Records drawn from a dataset
_ _ _ _ _ _ _

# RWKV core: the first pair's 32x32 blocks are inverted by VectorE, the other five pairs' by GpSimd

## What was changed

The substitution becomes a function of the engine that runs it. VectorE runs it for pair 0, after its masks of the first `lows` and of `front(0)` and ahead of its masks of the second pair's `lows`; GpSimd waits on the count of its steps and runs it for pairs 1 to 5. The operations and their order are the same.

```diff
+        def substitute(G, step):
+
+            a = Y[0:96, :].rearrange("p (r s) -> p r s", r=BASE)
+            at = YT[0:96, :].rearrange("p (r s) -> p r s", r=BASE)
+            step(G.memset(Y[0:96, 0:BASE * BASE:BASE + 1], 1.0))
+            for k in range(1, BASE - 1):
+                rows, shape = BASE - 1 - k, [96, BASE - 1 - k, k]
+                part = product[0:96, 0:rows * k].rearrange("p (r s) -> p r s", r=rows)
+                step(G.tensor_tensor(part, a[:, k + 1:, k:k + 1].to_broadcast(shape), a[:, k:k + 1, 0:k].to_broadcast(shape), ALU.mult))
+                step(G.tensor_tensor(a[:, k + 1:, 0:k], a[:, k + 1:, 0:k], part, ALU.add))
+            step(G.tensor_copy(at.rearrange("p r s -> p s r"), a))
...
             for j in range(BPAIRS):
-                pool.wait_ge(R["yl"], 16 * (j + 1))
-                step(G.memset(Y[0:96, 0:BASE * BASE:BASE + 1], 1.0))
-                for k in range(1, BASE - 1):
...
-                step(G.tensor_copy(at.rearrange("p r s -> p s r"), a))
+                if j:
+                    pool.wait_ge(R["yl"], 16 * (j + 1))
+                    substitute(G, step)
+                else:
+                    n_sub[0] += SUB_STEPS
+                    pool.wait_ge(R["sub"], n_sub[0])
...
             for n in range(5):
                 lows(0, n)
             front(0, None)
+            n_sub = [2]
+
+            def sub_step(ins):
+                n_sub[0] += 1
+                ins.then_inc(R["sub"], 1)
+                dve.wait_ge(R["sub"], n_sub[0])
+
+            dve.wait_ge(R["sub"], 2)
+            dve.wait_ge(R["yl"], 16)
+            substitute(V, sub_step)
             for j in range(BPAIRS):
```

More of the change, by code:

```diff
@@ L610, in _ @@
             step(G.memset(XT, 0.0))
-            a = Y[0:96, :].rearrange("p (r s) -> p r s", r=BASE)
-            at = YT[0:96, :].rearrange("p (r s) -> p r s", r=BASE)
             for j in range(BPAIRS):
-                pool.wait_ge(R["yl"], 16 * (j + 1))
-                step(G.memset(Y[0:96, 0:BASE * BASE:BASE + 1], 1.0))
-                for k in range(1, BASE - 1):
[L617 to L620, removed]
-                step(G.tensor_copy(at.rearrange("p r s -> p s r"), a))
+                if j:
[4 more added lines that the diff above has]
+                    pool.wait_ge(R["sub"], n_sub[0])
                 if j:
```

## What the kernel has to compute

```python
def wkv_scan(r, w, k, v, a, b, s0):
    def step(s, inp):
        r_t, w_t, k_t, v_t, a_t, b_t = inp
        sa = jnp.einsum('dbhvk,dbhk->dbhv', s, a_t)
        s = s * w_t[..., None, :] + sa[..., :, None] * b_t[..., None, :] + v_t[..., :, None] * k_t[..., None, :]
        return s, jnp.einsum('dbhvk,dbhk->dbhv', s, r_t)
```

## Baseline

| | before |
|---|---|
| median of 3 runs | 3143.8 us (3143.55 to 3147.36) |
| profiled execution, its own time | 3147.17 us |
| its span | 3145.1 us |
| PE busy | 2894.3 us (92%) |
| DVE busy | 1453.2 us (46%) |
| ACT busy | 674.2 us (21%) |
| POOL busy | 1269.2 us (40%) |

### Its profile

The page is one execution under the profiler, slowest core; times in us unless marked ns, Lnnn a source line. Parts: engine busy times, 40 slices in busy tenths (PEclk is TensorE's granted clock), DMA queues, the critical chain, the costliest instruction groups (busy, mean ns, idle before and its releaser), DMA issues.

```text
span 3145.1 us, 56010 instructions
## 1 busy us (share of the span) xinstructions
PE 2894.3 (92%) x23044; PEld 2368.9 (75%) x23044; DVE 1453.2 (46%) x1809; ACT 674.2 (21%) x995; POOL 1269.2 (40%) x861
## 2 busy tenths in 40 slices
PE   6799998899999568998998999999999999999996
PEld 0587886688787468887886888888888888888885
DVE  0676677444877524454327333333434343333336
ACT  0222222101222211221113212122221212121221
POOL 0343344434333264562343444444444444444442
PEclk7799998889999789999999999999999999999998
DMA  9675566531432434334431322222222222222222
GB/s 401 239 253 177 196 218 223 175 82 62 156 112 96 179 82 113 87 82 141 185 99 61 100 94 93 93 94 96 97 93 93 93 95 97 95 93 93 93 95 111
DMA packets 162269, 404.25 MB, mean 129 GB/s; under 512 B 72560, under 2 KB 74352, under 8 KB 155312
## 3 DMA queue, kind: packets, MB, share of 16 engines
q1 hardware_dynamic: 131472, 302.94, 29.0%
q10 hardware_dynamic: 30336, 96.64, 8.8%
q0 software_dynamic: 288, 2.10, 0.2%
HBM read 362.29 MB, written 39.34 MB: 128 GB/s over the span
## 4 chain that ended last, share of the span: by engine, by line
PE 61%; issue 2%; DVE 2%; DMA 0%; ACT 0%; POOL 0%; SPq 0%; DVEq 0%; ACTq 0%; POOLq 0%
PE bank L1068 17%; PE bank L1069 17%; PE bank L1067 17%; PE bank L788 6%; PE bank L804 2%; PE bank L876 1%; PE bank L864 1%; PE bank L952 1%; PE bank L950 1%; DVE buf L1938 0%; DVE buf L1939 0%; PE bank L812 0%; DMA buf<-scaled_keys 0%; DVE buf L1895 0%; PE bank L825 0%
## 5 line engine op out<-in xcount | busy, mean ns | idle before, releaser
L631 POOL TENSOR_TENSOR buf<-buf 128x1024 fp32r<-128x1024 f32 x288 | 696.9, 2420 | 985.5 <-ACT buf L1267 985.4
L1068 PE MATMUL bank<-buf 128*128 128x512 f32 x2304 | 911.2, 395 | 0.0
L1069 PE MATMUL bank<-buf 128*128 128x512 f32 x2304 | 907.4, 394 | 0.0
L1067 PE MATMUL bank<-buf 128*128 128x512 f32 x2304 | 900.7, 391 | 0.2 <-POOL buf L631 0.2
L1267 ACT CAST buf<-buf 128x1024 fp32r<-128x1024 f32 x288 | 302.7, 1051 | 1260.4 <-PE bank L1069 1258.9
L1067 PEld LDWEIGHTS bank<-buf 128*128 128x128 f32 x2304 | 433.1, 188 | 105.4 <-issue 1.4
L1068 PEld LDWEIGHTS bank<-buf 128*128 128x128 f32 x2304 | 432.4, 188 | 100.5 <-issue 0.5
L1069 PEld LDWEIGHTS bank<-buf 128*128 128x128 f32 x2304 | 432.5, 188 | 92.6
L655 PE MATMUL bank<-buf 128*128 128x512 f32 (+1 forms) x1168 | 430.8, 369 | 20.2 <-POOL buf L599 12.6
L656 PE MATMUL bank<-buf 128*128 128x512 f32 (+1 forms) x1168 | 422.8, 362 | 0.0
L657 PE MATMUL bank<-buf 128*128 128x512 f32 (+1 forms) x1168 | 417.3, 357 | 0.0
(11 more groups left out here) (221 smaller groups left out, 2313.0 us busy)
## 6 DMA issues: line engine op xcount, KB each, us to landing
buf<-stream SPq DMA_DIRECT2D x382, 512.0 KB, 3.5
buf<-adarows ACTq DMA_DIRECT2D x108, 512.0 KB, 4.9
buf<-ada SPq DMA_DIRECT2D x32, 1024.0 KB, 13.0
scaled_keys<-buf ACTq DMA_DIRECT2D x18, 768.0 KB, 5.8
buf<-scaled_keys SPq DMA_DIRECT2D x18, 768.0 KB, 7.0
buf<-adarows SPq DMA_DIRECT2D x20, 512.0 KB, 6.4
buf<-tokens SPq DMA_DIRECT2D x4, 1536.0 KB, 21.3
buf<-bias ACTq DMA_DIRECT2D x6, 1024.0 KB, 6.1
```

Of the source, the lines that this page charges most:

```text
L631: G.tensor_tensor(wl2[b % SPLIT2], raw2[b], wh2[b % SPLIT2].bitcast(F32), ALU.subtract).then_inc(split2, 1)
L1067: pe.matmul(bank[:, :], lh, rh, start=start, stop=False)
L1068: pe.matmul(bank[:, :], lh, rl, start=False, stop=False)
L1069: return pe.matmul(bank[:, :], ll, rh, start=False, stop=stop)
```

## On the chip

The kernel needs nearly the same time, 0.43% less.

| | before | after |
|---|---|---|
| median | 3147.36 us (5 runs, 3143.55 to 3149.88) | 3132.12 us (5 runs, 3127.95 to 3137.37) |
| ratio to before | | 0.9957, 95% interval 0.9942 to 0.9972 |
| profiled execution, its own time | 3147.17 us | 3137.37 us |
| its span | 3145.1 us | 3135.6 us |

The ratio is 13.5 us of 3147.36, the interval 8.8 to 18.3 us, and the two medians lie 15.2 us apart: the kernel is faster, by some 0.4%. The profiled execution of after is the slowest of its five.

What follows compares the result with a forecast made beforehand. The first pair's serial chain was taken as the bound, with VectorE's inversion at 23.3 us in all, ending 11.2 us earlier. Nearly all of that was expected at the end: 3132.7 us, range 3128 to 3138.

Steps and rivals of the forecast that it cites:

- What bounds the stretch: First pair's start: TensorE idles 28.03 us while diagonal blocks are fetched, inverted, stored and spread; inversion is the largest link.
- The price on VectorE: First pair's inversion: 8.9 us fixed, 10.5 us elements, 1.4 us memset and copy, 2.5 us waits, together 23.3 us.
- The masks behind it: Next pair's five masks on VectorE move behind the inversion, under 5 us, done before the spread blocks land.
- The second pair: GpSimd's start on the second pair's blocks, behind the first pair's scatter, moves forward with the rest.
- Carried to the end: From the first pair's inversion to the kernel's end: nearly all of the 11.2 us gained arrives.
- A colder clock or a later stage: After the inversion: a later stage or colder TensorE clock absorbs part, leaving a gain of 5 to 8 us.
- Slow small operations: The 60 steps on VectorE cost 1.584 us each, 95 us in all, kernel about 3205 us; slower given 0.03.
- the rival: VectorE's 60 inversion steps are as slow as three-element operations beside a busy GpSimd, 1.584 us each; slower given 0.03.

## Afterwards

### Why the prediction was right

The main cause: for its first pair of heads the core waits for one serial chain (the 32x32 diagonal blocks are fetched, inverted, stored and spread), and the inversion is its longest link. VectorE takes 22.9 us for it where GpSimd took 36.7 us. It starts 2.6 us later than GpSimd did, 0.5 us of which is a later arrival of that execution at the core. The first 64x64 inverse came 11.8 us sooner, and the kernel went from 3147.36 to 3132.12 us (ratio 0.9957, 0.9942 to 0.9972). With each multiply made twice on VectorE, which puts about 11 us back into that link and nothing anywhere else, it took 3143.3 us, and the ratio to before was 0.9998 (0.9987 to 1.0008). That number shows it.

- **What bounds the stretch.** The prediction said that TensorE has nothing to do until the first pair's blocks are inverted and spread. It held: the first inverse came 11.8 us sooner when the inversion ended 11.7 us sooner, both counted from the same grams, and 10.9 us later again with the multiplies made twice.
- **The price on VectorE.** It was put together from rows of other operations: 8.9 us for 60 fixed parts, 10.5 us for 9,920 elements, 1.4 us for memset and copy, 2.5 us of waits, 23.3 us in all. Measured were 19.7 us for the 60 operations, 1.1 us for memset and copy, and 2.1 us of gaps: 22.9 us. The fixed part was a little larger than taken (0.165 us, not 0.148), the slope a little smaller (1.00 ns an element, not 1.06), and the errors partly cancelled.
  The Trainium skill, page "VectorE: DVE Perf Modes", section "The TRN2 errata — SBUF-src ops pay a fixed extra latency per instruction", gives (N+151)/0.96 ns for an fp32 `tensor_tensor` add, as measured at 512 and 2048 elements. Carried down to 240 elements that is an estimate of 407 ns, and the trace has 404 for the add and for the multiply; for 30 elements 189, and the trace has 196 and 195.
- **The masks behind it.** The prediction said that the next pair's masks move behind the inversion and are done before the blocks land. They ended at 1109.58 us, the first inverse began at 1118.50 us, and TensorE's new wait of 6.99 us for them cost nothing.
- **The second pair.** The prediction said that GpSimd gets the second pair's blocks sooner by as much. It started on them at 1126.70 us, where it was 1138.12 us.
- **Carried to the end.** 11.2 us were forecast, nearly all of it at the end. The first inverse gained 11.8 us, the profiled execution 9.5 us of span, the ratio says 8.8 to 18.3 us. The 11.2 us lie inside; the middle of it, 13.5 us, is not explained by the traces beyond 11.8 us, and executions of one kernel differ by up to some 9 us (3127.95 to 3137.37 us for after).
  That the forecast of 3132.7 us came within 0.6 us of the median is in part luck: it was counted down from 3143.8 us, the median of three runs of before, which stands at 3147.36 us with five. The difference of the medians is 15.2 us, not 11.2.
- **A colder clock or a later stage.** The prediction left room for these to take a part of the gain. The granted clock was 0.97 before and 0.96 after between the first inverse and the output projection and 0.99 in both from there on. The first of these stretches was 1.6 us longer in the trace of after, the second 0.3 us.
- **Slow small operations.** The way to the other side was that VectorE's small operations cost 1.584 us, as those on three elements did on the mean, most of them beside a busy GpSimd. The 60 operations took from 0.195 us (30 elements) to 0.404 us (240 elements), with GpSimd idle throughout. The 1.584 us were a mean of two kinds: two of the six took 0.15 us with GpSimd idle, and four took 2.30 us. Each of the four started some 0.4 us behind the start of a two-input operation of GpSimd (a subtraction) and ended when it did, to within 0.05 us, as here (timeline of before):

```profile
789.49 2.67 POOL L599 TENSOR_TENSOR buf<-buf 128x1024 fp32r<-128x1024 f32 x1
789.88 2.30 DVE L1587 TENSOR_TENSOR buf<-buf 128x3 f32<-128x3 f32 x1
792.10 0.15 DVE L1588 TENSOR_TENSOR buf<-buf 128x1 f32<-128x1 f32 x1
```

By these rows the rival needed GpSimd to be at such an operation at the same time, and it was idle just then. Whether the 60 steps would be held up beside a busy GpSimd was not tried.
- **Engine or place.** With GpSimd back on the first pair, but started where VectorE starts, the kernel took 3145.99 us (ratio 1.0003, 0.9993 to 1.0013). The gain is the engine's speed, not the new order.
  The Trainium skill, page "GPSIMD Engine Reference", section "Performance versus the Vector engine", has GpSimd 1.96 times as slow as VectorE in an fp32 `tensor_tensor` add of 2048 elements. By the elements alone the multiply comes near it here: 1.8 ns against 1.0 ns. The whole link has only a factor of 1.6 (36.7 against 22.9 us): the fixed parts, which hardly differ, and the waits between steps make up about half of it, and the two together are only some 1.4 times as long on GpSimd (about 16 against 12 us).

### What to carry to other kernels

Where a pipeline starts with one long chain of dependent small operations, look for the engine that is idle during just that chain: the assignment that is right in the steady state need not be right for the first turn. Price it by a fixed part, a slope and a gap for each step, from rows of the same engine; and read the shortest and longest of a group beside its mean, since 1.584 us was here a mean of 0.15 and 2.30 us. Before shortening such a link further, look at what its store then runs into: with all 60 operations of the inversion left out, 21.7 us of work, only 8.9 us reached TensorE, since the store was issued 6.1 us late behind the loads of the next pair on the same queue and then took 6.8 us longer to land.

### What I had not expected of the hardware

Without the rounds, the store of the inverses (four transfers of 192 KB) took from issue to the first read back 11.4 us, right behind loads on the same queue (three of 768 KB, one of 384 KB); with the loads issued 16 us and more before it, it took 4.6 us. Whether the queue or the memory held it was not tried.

_ _ _ _ _ _ _

**Work task**. Please show the lines in the entries above that hold the string "fetched".

**Reply to the task**.
- What bounds the stretch: First pair's start: TensorE idles 28.03 us while diagonal blocks are fetched, inverted, stored and spread; inversion is the largest link.
The main cause: for its first pair of heads the core waits for one serial chain (the 32x32 diagonal blocks are fetched, inverted, stored and spread), and the inversion is its longest link. VectorE takes 22.9 us for it where GpSimd took 36.7 us. It starts 2.6 us later than GpSimd did, 0.5 us of which is a later arrival of that execution at the core. The first 64x64 inverse came 11.8 us sooner, and the kernel went from 3147.36 to 3132.12 us (ratio 0.9957, 0.9942 to 0.9972). With each multiply made twice on VectorE, which puts about 11 us back into that link and nothing anywhere else, it took 3143.3 us, and the ratio to before was 0.9998 (0.9987 to 1.0008). That number shows it.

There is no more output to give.